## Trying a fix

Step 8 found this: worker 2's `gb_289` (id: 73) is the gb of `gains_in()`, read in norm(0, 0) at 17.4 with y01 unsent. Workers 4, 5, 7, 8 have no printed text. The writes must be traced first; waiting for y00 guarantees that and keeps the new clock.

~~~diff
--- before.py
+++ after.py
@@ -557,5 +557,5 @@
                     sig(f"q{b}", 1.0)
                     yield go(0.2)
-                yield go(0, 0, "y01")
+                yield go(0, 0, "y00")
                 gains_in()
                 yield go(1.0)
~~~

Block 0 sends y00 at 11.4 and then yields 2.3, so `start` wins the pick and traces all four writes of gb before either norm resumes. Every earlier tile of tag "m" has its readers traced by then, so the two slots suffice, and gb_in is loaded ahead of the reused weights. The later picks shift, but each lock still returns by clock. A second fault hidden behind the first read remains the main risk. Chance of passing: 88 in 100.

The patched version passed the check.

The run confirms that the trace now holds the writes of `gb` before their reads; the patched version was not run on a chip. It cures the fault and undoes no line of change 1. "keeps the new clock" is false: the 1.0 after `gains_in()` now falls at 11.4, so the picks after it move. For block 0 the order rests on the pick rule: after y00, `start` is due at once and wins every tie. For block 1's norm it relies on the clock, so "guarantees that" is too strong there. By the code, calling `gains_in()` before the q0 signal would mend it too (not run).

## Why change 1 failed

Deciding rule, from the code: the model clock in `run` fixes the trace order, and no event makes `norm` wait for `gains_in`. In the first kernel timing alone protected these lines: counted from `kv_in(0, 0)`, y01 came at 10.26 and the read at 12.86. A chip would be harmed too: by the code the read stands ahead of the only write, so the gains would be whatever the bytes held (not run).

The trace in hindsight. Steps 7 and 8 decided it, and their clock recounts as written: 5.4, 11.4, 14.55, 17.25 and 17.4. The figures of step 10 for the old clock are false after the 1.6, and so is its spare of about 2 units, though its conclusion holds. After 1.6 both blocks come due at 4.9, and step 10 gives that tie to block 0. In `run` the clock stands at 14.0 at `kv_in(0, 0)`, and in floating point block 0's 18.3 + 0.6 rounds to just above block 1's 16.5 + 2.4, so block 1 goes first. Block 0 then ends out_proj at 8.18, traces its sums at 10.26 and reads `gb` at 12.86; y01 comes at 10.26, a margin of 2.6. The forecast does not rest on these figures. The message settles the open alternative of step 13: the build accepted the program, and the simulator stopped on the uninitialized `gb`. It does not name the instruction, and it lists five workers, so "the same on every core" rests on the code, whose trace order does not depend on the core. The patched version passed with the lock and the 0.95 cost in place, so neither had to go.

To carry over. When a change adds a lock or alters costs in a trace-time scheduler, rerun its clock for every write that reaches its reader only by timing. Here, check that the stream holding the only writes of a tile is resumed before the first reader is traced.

################

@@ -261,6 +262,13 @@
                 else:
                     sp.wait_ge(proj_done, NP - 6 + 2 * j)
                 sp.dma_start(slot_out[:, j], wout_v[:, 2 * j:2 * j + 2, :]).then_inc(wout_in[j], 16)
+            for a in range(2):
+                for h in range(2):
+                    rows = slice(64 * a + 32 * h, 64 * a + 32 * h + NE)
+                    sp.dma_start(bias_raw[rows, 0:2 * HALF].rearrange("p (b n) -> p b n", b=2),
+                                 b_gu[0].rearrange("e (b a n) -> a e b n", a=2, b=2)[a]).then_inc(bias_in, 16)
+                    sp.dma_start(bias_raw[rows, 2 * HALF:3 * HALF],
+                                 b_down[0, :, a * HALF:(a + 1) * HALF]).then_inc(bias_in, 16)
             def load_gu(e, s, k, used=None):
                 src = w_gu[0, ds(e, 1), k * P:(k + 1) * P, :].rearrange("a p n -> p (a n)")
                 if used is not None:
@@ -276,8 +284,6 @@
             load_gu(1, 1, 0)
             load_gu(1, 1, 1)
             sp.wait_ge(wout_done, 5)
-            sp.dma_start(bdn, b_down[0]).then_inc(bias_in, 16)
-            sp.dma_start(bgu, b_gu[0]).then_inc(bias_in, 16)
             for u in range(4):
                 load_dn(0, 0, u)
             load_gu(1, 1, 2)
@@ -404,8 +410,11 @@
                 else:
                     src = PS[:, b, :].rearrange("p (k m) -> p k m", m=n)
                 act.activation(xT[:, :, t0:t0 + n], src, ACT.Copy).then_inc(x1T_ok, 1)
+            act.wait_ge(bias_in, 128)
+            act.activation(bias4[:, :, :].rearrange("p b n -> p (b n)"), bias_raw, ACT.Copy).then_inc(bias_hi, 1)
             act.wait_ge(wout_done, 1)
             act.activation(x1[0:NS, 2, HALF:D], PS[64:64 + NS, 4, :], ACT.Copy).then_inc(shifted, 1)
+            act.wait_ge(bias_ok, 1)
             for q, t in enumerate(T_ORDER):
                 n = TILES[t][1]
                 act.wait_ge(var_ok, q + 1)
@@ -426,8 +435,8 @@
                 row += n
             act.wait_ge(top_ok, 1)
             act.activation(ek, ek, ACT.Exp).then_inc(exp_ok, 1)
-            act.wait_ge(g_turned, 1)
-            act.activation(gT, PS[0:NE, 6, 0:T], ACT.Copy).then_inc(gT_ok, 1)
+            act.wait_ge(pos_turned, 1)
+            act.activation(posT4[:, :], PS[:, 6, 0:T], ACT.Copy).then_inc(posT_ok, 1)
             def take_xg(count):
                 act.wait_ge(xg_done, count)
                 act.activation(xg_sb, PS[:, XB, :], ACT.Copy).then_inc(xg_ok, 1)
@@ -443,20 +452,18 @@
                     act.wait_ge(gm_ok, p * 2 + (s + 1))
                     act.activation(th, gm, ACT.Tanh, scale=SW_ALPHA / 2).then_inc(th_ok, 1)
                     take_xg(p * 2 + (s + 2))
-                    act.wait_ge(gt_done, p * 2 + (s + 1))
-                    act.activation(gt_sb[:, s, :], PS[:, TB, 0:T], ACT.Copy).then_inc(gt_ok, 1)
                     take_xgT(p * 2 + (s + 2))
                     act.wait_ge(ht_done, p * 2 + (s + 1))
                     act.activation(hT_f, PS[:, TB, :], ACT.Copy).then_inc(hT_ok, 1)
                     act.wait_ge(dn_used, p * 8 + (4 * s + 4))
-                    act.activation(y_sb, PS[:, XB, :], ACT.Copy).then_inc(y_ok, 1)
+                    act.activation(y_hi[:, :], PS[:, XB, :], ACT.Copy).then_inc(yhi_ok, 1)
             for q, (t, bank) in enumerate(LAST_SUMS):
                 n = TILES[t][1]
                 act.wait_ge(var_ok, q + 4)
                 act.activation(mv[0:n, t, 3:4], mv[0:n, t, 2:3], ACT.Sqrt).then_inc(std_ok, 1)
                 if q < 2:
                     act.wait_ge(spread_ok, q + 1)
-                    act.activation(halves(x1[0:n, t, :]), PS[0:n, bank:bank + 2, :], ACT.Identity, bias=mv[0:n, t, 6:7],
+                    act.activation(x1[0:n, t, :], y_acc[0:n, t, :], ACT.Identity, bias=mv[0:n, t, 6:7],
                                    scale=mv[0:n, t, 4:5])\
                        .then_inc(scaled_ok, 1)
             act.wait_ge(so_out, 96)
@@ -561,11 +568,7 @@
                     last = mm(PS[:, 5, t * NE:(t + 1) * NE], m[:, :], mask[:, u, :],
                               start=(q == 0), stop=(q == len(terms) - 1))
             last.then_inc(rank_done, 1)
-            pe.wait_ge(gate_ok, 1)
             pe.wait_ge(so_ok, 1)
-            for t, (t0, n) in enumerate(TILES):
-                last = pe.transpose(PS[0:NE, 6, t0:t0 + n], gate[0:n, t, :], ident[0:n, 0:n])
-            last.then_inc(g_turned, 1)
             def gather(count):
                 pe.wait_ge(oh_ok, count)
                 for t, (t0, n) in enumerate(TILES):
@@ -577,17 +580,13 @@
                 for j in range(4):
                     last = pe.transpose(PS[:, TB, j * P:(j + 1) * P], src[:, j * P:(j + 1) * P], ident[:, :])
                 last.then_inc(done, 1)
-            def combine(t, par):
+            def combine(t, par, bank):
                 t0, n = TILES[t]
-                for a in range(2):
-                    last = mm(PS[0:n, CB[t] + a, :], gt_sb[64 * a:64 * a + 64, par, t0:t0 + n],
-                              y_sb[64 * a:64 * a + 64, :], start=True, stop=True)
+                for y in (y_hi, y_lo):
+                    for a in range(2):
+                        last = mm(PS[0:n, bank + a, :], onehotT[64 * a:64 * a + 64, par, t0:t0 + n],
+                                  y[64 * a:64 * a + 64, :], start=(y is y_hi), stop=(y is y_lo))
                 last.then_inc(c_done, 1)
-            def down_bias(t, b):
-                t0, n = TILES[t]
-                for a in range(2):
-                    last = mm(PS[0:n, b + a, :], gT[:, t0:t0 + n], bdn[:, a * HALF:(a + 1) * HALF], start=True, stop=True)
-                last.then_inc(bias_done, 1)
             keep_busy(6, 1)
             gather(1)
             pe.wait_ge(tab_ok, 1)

################

Send back an exact copy of only the lines from the line with "sp.wait_ge(wout_done, 5)" up to and including the line with "act.wait_ge(wout_done, 1)" in the data above.

             sp.wait_ge(wout_done, 5)
-            sp.dma_start(bdn, b_down[0]).then_inc(bias_in, 16)
-            sp.dma_start(bgu, b_gu[0]).then_inc(bias_in, 16)
             for u in range(4):
                 load_dn(0, 0, u)
             load_gu(1, 1, 2)
@@ -404,8 +410,11 @@
                 else:
                     src = PS[:, b, :].rearrange("p (k m) -> p k m", m=n)
                 act.activation(xT[:, :, t0:t0 + n], src, ACT.Copy).then_inc(x1T_ok, 1)
+            act.wait_ge(bias_in, 128)
+            act.activation(bias4[:, :, :].rearrange("p b n -> p (b n)"), bias_raw, ACT.Copy).then_inc(bias_hi, 1)
             act.wait_ge(wout_done, 1)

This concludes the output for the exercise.